What this task involves = Wherever the string "place" occurs in a line of these records, report that line.

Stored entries
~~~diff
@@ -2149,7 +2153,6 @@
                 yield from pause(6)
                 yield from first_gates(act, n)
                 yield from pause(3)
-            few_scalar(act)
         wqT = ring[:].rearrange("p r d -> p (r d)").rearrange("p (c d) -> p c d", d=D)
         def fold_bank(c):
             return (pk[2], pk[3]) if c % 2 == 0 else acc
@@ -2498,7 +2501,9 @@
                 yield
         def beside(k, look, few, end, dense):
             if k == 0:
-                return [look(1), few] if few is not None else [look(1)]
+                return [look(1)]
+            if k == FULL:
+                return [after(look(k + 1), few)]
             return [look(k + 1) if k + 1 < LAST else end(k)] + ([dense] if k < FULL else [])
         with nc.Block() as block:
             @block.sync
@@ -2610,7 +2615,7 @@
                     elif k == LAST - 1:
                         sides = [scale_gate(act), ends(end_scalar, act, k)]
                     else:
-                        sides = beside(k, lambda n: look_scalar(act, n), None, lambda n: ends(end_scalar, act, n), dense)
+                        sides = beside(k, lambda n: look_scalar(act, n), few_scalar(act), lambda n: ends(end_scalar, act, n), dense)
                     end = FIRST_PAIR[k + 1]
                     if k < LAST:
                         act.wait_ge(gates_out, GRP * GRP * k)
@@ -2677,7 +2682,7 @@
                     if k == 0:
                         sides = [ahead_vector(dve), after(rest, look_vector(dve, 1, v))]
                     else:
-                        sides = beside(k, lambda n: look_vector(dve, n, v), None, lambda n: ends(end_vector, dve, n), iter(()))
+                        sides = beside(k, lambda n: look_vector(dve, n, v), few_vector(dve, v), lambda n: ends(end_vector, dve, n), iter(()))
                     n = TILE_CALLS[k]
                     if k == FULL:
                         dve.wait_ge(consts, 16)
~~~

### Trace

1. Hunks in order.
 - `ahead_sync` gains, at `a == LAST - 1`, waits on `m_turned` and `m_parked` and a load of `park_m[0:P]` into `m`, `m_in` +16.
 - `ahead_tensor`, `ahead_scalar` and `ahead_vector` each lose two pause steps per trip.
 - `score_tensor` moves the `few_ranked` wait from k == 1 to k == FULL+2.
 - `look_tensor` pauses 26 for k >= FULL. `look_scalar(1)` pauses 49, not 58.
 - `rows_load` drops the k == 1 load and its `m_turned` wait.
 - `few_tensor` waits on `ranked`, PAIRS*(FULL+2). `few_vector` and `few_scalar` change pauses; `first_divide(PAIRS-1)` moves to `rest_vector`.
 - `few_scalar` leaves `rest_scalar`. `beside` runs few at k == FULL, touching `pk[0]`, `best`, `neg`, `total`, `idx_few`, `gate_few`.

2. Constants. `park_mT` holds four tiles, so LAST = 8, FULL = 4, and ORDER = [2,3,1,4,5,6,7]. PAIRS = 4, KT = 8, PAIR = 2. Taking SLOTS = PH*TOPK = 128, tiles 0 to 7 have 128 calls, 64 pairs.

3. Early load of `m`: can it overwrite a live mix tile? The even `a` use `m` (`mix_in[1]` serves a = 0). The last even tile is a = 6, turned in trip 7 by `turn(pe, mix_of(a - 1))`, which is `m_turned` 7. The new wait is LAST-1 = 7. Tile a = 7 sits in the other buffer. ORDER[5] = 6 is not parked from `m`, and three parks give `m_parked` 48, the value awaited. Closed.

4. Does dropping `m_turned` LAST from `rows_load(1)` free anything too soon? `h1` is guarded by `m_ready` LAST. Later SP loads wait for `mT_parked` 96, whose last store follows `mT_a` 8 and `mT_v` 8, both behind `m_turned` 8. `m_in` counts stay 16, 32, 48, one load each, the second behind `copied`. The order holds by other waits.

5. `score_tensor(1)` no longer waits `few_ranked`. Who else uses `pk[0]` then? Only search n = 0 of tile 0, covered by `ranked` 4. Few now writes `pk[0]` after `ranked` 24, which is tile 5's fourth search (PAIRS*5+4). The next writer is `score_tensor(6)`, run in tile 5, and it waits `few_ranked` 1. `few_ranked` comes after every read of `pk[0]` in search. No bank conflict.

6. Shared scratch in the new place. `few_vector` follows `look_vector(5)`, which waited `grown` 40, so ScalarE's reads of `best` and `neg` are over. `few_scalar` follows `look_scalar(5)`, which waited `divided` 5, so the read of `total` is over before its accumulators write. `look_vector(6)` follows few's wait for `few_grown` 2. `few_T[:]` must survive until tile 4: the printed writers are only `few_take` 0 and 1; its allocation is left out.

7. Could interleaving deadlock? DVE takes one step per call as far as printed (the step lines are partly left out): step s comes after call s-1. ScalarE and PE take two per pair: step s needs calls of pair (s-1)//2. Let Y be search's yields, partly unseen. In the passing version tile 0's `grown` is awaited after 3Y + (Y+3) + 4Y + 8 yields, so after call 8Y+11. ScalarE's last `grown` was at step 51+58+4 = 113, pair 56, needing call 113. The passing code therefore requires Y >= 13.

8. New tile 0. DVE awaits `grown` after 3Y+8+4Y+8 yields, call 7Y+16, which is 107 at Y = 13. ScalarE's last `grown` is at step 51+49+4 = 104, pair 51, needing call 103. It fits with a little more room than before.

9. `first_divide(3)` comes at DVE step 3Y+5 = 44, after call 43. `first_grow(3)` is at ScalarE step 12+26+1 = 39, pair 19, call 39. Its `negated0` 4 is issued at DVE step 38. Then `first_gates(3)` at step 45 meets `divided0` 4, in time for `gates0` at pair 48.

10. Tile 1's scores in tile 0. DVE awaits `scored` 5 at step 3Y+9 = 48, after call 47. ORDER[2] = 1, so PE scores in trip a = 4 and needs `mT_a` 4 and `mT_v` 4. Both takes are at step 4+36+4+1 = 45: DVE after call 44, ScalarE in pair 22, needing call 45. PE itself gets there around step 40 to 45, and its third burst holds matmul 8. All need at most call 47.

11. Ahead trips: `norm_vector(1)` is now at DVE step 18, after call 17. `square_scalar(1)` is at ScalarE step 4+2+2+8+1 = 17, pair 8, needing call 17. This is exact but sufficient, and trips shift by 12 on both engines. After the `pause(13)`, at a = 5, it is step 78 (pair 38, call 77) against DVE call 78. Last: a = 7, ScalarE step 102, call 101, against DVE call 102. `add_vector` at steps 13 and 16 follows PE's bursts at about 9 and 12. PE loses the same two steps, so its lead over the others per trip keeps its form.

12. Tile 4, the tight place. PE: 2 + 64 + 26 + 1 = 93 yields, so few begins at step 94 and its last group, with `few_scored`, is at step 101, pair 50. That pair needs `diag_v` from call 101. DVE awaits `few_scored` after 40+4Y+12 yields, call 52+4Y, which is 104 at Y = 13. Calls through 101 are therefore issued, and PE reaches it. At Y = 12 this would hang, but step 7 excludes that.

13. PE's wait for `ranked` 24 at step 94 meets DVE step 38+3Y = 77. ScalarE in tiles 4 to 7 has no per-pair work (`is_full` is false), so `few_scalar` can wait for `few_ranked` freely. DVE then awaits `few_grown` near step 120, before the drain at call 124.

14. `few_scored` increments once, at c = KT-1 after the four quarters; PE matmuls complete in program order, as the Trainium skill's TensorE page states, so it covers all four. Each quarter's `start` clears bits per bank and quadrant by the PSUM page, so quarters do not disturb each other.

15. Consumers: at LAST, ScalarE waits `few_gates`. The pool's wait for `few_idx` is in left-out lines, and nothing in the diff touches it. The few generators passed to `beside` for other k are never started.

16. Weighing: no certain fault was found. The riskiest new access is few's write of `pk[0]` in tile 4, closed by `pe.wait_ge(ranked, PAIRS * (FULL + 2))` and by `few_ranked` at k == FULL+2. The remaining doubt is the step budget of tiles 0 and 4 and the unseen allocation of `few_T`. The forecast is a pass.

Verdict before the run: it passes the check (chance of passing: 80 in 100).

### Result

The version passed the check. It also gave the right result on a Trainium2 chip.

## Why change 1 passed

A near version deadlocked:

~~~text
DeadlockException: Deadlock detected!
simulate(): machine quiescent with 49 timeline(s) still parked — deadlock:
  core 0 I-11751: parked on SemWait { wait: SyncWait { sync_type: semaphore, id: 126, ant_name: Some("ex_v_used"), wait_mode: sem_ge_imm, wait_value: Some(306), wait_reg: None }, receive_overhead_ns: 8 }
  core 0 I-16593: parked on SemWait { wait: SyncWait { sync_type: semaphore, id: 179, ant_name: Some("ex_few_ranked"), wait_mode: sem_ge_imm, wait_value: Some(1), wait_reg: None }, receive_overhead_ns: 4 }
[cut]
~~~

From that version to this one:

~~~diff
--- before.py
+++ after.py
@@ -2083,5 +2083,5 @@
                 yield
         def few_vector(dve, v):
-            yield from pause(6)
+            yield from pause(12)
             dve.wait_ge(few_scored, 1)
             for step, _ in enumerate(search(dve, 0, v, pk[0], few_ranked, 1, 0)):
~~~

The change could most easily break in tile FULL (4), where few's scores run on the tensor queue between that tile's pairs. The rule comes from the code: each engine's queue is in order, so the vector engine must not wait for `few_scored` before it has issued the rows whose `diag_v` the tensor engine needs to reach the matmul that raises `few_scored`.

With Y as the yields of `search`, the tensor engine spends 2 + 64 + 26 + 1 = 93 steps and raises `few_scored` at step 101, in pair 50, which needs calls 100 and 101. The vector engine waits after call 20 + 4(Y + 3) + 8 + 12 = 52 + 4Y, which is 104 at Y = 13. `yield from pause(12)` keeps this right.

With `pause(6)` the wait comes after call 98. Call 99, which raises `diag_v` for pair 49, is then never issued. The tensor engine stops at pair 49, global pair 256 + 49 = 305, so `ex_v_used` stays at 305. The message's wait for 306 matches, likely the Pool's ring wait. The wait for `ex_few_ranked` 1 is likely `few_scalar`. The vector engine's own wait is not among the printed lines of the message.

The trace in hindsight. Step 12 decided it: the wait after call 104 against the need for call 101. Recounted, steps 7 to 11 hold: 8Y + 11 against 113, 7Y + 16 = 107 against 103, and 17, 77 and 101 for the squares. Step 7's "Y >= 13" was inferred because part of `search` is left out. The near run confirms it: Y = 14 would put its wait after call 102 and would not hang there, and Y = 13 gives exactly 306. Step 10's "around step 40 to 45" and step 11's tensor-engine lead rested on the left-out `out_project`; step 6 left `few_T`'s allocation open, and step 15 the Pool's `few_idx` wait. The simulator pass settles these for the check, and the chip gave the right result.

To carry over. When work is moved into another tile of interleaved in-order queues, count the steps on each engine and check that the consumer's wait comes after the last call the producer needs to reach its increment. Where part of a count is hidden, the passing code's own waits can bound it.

Solution to this exercise =
6. Shared scratch in the new place. `few_vector` follows `look_vector(5)`, which waited `grown` 40, so ScalarE's reads of `best` and `neg` are over. `few_scalar` follows `look_scalar(5)`, which waited `divided` 5, so the read of `total` is over before its accumulators write. `look_vector(6)` follows few's wait for `few_grown` 2. `few_T[:]` must survive until tile 4: the printed writers are only `few_take` 0 and 1; its allocation is left out.
12. Tile 4, the tight place. PE: 2 + 64 + 26 + 1 = 93 yields, so few begins at step 94 and its last group, with `few_scored`, is at step 101, pair 50. That pair needs `diag_v` from call 101. DVE awaits `few_scored` after 40+4Y+12 yields, call 52+4Y, which is 104 at Y = 13. Calls through 101 are therefore issued, and PE reaches it. At Y = 12 this would hang, but step 7 excludes that.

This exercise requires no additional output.